_Assigned task_
What is the number of lines in the data holding the word "failed"? Give that number by itself.

(Source material begins)

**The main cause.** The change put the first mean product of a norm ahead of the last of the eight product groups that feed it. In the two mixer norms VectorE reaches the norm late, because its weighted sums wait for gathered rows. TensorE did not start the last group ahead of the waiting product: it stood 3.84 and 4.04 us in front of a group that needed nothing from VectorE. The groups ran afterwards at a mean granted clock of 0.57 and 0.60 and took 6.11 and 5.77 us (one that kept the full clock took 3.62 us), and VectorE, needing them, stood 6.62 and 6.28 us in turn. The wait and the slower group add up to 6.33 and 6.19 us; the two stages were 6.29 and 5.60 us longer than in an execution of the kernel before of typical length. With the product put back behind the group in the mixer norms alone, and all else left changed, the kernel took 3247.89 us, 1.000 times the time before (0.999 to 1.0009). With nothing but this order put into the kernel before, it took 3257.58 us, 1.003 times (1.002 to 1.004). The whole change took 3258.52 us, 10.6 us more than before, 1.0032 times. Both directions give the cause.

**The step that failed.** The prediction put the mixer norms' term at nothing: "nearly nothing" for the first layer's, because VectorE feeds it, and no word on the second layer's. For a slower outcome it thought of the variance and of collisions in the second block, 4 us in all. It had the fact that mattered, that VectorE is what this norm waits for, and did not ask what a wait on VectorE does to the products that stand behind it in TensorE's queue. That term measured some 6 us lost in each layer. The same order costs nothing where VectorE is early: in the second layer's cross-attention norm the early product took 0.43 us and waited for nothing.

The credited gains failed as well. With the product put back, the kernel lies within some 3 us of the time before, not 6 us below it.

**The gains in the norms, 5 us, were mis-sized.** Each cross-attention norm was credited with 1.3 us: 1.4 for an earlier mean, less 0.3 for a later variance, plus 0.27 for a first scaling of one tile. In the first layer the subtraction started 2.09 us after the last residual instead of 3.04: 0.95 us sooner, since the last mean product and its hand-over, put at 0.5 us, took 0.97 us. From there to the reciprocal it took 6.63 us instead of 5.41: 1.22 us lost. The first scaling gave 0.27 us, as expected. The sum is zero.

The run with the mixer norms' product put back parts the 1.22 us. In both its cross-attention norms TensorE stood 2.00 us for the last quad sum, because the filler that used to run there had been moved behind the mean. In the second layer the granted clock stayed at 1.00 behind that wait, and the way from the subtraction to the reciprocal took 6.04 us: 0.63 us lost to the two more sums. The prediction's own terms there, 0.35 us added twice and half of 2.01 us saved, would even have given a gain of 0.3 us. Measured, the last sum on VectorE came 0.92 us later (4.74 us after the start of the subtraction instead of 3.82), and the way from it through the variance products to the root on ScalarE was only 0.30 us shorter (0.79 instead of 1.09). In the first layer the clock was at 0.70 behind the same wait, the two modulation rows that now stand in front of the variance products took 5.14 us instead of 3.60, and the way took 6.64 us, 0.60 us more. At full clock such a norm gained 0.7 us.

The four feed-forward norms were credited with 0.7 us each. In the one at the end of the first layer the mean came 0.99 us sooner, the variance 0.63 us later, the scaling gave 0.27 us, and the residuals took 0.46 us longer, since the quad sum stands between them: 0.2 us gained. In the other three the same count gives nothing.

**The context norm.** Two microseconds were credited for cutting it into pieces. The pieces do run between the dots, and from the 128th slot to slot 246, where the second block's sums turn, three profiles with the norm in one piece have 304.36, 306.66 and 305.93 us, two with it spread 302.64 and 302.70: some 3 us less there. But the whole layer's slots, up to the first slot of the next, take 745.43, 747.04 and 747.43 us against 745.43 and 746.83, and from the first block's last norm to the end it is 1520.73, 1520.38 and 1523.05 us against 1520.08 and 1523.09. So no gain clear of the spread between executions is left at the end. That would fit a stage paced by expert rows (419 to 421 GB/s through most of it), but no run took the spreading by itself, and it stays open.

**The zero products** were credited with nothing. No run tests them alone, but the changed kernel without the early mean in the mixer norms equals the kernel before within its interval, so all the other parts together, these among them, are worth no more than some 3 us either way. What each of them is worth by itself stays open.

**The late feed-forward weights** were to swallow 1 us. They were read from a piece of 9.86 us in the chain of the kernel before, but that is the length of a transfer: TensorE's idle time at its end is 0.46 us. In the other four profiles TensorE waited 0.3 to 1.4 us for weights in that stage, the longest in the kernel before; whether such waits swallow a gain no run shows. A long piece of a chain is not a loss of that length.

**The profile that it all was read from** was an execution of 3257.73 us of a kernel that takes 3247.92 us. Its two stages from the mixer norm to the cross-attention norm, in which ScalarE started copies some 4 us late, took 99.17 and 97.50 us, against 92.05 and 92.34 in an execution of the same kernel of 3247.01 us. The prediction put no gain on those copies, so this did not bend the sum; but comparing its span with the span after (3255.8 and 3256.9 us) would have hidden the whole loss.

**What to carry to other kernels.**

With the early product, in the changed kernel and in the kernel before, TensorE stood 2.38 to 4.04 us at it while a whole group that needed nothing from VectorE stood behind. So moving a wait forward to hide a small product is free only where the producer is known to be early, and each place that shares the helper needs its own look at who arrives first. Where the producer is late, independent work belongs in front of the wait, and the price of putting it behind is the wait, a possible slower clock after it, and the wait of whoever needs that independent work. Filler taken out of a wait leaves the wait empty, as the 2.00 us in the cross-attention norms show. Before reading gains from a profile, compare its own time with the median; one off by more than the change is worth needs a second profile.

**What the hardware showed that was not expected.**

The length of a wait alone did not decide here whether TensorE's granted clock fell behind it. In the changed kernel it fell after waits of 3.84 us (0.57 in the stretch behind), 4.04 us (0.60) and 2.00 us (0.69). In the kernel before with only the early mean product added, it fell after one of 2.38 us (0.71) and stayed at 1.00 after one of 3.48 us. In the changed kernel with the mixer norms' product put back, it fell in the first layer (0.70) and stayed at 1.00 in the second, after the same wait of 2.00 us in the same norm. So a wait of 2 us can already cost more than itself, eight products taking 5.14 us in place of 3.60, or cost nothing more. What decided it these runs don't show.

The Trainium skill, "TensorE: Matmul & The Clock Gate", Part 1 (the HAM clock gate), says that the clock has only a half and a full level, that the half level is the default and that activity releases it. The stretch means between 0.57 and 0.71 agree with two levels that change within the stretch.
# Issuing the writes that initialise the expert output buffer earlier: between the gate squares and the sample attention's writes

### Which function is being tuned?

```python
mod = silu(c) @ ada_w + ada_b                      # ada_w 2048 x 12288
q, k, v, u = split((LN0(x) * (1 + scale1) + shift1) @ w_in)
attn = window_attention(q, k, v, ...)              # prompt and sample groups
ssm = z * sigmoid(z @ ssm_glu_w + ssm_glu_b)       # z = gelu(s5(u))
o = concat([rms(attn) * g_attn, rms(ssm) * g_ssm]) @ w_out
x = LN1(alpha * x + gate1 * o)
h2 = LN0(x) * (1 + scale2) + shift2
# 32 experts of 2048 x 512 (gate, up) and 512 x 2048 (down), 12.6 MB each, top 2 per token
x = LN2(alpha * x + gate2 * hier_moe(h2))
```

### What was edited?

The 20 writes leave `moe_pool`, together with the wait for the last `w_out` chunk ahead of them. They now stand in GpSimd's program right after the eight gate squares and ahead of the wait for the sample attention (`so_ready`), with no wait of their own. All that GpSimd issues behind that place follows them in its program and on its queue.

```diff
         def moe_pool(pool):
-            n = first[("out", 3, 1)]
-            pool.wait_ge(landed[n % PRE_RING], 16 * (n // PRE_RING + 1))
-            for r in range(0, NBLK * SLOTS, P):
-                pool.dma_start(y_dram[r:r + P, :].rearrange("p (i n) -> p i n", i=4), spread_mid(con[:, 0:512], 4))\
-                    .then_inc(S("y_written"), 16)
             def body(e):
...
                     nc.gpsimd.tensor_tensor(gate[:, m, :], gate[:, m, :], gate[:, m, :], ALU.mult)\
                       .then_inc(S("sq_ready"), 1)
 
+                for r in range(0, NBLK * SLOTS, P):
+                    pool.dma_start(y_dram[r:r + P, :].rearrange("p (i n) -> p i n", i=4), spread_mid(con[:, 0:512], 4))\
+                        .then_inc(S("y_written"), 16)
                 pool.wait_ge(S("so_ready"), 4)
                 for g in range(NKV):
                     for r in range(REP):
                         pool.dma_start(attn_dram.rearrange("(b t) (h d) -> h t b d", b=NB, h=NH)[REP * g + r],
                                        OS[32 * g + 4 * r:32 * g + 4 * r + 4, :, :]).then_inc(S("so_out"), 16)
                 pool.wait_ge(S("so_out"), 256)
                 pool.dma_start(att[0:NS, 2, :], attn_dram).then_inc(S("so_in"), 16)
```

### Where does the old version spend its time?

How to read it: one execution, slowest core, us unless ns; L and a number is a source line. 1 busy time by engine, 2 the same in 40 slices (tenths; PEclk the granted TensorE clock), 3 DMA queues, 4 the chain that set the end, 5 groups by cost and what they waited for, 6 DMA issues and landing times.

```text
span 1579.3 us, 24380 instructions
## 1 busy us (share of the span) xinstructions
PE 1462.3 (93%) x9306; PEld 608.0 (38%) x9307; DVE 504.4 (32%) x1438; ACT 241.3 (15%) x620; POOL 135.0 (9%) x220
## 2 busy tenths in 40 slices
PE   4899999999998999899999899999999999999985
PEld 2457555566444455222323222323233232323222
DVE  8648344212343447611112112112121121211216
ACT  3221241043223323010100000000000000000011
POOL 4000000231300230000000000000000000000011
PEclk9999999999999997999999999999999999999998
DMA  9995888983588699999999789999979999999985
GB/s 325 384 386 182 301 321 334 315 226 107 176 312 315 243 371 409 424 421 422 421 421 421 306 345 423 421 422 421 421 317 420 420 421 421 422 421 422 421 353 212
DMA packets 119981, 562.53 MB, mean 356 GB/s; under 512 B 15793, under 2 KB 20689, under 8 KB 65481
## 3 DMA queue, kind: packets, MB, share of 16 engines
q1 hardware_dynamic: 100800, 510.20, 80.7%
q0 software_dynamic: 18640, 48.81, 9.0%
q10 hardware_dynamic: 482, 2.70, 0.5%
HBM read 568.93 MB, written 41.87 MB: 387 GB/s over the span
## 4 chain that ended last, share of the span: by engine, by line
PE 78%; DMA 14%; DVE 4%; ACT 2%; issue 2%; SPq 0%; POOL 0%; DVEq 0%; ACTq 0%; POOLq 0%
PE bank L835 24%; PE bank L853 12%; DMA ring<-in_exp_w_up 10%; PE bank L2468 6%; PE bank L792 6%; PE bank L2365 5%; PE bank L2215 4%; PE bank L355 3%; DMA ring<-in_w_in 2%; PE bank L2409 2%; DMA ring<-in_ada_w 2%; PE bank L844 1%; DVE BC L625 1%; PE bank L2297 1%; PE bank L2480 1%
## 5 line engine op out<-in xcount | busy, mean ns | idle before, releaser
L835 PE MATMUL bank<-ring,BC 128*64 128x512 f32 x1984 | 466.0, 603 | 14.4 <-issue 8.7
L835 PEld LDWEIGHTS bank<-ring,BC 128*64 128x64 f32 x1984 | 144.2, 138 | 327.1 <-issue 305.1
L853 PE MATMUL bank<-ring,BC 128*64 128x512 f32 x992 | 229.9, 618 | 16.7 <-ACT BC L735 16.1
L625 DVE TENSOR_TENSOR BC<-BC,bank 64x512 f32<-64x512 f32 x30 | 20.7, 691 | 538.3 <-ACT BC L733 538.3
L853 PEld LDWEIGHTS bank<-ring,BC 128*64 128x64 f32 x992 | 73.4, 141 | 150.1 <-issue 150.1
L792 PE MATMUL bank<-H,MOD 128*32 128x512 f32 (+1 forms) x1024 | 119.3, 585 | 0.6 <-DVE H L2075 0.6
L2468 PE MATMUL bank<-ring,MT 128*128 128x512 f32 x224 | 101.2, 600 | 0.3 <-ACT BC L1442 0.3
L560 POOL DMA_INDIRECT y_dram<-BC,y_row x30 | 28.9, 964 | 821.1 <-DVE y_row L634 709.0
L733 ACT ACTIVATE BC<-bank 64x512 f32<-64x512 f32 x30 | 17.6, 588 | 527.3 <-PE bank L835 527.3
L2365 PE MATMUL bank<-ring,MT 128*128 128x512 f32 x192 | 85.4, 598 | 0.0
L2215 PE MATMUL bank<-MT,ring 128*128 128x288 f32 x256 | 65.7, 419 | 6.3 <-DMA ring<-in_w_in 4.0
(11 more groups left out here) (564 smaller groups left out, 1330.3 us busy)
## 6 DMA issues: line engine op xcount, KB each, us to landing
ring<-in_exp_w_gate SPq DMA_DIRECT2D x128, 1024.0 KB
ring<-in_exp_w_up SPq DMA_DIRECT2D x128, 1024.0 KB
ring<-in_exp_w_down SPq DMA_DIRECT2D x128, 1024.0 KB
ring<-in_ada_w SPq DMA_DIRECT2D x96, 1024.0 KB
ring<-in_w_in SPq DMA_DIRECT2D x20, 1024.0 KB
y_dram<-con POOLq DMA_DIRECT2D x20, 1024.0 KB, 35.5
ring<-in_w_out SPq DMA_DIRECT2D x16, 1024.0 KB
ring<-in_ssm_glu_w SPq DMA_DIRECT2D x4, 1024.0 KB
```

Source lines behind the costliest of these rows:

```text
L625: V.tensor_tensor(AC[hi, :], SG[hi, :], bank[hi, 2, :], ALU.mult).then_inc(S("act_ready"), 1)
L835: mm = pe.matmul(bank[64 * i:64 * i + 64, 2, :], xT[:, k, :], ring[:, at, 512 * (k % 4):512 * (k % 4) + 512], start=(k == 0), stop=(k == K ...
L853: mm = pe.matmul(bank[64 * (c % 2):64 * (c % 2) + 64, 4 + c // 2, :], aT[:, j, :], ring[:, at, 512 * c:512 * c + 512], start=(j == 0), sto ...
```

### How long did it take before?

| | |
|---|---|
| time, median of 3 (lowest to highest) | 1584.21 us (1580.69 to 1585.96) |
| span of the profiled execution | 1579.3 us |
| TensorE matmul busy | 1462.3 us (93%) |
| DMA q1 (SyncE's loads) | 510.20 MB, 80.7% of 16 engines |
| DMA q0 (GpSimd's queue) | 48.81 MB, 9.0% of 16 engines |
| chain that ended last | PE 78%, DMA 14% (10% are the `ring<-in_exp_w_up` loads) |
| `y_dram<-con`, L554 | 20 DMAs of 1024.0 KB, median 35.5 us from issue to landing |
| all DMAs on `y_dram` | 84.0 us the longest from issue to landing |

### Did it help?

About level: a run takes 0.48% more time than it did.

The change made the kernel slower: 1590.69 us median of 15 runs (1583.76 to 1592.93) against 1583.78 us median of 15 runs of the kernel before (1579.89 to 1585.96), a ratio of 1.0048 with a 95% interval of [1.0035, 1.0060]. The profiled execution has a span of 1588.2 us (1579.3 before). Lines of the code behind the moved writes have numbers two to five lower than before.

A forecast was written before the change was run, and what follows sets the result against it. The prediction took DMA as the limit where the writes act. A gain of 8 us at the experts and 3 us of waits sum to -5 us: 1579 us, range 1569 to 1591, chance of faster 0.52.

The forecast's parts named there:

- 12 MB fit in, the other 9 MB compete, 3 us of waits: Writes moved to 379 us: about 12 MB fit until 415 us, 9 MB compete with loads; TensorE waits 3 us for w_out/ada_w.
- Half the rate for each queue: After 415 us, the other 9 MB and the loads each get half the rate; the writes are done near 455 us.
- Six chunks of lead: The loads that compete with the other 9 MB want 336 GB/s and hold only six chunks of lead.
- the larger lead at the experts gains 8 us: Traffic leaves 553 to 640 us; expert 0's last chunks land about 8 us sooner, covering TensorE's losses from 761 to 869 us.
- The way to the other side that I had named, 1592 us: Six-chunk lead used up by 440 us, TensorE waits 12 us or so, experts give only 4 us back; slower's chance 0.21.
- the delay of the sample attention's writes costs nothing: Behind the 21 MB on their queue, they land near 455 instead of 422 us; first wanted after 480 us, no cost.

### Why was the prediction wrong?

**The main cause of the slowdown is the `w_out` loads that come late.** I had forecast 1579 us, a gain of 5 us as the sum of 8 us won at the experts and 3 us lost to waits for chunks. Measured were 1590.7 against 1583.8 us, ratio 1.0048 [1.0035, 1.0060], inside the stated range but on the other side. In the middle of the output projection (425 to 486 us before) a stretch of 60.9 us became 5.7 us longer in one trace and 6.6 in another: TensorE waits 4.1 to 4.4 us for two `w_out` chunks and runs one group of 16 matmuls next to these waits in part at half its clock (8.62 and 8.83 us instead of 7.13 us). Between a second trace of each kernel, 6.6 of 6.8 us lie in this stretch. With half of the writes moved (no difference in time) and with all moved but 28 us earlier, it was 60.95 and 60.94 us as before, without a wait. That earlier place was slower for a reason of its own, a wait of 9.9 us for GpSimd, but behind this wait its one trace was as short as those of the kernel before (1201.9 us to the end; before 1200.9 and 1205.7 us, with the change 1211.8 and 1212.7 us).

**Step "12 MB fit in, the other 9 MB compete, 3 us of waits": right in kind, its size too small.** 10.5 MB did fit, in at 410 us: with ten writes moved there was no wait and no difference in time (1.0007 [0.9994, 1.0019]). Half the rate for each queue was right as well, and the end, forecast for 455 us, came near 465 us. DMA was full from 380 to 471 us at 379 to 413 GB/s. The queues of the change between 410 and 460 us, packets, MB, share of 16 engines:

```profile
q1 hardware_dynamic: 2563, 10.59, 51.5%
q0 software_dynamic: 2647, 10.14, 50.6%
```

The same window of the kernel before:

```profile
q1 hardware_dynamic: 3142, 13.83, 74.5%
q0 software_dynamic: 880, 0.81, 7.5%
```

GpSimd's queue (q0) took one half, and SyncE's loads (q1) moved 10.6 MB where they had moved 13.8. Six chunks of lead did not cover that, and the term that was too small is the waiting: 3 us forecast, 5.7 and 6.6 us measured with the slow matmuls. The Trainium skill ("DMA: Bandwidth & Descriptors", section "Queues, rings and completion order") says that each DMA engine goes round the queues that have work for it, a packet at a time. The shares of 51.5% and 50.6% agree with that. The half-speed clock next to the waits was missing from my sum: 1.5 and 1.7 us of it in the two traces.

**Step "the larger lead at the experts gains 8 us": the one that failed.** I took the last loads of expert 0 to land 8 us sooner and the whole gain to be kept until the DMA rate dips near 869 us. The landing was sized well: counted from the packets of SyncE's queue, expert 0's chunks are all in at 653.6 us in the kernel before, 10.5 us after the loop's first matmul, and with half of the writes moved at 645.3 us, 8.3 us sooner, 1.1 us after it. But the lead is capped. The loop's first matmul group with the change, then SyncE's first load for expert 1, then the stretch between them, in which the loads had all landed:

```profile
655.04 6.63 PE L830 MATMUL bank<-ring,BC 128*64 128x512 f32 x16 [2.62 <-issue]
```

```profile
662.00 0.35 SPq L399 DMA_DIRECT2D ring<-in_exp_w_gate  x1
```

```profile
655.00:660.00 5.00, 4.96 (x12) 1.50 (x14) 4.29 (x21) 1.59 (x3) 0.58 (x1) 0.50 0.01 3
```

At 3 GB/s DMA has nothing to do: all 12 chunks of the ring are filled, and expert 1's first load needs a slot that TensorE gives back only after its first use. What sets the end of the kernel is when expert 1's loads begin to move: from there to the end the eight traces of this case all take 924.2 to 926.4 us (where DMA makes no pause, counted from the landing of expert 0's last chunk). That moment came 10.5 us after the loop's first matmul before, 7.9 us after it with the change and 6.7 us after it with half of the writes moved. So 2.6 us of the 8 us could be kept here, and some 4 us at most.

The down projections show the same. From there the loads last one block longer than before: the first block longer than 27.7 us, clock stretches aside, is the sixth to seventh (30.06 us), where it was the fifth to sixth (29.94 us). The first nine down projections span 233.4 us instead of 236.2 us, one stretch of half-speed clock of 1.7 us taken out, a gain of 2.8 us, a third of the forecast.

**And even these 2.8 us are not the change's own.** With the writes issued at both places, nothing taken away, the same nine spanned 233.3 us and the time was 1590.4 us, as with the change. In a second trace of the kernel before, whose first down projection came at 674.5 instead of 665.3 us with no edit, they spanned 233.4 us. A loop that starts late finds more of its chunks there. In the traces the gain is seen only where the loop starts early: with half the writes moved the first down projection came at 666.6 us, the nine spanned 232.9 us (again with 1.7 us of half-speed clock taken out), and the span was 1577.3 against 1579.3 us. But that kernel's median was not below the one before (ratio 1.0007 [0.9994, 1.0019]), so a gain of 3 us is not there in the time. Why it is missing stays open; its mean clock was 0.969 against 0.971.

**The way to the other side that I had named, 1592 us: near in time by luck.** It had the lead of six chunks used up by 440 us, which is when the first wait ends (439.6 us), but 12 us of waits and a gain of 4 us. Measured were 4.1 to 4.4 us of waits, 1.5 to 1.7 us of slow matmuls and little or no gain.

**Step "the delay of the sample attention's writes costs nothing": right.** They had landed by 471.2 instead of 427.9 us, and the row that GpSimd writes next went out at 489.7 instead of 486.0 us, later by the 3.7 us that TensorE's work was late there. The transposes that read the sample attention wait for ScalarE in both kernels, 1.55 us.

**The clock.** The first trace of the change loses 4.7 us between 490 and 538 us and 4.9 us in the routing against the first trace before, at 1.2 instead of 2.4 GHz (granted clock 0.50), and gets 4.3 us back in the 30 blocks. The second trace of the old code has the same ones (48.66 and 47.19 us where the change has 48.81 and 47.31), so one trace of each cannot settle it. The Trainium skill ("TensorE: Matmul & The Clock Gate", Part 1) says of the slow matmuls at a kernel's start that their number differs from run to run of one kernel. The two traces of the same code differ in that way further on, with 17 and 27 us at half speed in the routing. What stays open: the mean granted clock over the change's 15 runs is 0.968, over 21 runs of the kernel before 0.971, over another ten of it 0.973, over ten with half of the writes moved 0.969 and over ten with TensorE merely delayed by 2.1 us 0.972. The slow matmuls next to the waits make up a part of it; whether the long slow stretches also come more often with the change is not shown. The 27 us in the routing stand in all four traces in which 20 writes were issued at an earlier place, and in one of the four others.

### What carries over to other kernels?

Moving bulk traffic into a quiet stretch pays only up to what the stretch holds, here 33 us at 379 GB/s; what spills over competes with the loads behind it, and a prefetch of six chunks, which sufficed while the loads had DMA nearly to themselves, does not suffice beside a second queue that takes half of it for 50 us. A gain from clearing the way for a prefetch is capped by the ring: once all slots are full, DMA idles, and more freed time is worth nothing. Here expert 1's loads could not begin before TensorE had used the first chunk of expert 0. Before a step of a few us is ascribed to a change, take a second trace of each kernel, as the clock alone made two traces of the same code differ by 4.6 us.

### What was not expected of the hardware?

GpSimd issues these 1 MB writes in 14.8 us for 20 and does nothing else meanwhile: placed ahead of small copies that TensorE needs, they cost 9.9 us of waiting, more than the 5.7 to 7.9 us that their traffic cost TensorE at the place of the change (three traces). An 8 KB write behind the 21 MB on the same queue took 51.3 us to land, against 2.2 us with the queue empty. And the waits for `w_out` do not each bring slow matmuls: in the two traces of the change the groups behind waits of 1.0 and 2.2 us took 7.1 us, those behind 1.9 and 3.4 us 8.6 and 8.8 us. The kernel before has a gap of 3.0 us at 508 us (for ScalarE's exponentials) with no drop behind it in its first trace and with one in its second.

(Source material ends)

_Expected output_
3